**WHAT YOU ARE ASKED TO DO**: For each line below that contains the word "held", return that line.

**PROVIDED DATA**:
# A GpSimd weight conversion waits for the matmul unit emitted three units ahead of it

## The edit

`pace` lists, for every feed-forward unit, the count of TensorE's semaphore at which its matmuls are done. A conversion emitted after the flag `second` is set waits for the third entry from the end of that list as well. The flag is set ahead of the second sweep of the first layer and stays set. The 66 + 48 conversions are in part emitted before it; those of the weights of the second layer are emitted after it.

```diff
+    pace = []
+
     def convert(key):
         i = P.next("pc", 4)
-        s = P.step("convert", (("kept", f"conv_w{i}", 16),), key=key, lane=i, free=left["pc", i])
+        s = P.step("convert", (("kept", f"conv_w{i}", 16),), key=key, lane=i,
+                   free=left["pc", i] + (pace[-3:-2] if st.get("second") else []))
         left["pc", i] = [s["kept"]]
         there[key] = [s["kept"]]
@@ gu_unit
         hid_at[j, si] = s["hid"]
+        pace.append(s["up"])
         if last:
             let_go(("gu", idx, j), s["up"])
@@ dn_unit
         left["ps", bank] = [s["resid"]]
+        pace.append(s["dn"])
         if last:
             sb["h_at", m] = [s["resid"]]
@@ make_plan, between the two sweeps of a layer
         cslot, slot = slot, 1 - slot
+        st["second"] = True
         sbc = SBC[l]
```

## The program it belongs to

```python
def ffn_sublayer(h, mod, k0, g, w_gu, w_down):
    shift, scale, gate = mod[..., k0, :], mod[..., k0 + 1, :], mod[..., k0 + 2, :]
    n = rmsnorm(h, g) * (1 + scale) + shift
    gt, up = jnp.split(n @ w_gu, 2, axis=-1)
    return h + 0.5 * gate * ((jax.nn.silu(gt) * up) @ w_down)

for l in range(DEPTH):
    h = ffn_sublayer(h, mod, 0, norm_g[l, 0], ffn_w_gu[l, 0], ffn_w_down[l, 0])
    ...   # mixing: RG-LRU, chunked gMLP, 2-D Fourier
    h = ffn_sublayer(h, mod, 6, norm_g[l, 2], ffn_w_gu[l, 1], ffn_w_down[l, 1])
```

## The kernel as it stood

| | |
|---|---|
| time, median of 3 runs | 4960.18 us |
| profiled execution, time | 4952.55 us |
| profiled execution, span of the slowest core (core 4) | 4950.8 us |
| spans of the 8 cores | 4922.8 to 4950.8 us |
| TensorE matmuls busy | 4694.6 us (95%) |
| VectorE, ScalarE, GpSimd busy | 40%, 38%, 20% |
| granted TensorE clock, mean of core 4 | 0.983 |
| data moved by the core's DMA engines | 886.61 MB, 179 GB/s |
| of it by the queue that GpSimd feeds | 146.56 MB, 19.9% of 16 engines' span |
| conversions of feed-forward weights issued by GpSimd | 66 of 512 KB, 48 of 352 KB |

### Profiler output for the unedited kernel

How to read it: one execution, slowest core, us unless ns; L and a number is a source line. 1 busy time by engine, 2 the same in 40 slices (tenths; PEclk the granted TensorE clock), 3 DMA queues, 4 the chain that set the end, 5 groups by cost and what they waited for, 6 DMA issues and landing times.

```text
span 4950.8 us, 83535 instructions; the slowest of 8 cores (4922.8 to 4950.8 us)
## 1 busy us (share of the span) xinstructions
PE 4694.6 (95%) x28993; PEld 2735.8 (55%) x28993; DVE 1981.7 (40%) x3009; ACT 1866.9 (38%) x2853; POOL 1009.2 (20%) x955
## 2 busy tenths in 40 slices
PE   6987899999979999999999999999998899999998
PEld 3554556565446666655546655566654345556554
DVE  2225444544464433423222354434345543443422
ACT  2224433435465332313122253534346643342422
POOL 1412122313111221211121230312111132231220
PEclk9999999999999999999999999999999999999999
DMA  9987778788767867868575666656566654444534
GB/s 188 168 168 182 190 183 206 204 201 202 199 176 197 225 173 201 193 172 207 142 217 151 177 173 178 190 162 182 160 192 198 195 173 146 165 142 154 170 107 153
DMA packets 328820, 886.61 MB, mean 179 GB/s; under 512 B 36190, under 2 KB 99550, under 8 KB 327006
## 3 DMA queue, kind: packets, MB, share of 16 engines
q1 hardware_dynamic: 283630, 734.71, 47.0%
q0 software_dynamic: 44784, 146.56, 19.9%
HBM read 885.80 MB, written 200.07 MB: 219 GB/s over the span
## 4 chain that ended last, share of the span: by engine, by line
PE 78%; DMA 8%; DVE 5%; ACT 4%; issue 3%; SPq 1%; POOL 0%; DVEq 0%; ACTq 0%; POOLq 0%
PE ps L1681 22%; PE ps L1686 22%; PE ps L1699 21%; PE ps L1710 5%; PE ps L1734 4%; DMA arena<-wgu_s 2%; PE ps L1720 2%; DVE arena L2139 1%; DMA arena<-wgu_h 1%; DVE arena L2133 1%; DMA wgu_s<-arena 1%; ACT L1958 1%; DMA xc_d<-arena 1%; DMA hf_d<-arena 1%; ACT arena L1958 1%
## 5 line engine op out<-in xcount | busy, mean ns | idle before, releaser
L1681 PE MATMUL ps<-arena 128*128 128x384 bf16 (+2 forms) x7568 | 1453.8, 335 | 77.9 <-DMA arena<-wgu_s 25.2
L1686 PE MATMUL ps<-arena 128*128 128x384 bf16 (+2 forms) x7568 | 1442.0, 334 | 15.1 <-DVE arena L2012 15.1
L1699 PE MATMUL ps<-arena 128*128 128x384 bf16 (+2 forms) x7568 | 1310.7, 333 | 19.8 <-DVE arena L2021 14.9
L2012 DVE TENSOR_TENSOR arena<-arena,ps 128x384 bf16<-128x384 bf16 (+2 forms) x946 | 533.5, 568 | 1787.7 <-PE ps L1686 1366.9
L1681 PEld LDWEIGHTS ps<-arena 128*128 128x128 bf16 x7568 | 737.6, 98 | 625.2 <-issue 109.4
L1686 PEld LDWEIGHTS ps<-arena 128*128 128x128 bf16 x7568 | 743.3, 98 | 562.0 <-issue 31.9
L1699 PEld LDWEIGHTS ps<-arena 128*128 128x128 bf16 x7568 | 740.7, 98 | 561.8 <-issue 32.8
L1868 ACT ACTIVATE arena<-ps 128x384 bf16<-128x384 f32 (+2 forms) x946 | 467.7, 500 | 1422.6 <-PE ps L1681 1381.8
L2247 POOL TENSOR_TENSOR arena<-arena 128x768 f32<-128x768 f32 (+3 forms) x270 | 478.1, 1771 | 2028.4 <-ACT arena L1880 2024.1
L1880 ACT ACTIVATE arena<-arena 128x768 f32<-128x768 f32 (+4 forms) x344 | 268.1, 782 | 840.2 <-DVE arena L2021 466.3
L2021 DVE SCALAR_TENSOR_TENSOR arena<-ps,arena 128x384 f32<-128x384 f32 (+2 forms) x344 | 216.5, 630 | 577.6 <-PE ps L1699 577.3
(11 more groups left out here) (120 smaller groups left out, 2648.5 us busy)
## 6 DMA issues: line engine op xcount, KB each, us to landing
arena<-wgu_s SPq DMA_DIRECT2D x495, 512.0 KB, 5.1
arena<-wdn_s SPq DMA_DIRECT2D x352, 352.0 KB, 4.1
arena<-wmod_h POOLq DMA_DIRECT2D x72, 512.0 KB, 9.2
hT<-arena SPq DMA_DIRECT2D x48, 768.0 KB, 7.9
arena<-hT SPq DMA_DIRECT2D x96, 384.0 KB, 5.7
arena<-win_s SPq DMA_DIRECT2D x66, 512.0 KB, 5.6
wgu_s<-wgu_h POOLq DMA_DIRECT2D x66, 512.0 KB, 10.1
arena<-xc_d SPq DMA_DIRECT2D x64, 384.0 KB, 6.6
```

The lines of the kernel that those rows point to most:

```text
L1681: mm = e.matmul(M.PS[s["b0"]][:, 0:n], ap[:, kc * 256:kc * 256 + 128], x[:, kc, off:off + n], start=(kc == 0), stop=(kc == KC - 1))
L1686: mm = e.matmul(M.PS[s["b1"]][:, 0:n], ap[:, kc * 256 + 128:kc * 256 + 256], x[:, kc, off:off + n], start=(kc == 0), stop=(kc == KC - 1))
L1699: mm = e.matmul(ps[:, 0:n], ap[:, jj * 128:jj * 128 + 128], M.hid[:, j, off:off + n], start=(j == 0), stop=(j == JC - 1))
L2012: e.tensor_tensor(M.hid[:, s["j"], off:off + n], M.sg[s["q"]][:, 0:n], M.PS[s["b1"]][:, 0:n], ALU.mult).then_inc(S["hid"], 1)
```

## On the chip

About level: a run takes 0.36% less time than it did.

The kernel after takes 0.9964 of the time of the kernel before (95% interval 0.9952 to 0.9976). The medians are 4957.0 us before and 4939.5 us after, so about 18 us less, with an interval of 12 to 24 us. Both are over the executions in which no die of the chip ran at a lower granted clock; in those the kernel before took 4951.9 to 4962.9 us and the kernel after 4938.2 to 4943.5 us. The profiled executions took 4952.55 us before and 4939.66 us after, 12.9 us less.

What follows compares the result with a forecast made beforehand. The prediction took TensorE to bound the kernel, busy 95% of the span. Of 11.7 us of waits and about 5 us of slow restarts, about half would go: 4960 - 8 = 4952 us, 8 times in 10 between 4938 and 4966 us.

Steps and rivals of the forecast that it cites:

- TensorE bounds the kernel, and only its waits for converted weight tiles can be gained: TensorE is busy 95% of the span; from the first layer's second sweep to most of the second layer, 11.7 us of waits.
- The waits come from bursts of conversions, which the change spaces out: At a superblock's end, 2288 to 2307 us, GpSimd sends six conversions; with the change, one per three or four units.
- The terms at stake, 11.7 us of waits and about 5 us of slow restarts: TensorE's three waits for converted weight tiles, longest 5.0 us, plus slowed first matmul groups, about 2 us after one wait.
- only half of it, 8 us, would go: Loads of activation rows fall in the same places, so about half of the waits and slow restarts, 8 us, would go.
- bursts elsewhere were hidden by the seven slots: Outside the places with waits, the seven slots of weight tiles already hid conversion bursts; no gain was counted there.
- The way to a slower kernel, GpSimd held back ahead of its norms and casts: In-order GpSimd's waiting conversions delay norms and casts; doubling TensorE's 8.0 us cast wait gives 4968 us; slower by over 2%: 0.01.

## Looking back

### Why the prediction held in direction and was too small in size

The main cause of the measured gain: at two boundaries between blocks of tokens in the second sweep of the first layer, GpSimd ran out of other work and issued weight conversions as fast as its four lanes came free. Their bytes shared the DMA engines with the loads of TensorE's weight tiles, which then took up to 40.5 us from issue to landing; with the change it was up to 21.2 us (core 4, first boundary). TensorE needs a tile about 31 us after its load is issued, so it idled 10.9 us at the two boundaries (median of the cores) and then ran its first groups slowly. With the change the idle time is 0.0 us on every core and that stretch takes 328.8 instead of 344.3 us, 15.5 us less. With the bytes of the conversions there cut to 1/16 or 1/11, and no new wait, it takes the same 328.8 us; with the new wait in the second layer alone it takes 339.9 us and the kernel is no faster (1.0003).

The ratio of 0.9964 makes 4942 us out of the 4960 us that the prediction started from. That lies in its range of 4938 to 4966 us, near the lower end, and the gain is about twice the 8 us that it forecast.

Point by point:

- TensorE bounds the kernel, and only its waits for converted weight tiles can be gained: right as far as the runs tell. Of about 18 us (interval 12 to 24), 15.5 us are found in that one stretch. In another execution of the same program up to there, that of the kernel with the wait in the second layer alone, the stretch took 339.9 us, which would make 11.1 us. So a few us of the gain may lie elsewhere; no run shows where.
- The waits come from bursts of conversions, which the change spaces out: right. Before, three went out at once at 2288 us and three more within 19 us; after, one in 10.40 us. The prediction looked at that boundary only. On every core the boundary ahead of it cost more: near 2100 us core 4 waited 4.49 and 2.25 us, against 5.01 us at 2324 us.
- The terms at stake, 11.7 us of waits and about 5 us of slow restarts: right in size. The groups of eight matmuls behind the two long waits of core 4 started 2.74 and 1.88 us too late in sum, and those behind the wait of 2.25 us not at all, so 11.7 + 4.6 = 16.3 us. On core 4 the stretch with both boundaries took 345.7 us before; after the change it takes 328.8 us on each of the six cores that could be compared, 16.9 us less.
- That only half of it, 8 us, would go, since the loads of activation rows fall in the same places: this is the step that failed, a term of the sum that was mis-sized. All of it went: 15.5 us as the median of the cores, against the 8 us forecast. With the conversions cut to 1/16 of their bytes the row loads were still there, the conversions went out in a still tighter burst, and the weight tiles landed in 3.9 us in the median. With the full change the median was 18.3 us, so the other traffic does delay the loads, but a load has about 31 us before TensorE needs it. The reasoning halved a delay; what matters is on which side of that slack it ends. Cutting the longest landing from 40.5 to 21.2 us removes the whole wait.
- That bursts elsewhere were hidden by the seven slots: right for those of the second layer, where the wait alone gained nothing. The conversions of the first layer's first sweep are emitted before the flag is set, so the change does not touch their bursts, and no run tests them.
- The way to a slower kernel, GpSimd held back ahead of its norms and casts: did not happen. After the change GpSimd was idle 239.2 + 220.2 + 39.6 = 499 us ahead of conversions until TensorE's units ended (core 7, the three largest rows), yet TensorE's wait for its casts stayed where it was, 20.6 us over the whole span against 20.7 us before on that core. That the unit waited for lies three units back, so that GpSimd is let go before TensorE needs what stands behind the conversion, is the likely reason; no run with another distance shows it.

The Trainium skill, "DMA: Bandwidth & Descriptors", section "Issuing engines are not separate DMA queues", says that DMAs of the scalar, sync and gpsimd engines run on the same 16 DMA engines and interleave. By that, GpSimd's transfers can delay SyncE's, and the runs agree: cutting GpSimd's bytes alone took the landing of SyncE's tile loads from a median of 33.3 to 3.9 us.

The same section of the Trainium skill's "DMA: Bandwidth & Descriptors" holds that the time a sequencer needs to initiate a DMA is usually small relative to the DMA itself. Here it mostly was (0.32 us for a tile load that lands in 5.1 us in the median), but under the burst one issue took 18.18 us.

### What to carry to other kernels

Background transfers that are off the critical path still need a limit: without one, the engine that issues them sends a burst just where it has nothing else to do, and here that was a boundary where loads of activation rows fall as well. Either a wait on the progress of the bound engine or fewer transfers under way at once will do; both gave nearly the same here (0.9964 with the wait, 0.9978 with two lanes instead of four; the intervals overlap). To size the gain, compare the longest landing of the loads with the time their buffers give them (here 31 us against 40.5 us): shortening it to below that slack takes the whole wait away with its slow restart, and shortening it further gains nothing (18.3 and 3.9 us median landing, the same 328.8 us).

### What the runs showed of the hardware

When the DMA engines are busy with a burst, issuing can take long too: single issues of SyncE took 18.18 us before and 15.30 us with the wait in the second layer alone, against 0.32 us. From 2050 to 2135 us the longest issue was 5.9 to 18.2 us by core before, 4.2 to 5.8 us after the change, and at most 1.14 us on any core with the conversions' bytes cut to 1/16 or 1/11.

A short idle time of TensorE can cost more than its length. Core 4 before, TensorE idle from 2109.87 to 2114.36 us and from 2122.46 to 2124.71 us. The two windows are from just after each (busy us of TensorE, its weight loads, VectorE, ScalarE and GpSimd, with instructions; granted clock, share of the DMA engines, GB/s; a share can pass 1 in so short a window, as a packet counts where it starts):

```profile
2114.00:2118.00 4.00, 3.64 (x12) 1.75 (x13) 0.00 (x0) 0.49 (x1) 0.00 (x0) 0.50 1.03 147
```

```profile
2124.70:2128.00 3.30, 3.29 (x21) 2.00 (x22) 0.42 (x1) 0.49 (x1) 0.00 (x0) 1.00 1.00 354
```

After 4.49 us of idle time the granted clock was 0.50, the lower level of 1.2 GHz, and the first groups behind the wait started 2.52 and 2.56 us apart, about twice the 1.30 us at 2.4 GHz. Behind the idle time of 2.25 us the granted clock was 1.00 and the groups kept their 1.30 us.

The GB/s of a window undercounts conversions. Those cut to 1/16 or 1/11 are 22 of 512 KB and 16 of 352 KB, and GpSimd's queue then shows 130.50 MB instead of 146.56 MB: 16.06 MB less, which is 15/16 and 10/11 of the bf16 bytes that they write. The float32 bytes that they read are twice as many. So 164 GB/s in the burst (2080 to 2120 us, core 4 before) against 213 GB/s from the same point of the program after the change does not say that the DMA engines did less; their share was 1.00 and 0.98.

**ANSWER TO THIS TASK**:
- The way to a slower kernel, GpSimd held back ahead of its norms and casts: In-order GpSimd's waiting conversions delay norms and casts; doubling TensorE's 8.0 us cast wait gives 4968 us; slower by over 2%: 0.01.
### Why the prediction held in direction and was too small in size
- The way to a slower kernel, GpSimd held back ahead of its norms and casts: did not happen. After the change GpSimd was idle 239.2 + 220.2 + 39.6 = 499 us ahead of conversions until TensorE's units ended (core 7, the three largest rows), yet TensorE's wait for its casts stayed where it was, 20.6 us over the whole span against 20.7 us before on that core. That the unit waited for lies three units back, so that GpSimd is let go before TensorE needs what stands behind the conversion, is the likely reason; no run with another distance shows it.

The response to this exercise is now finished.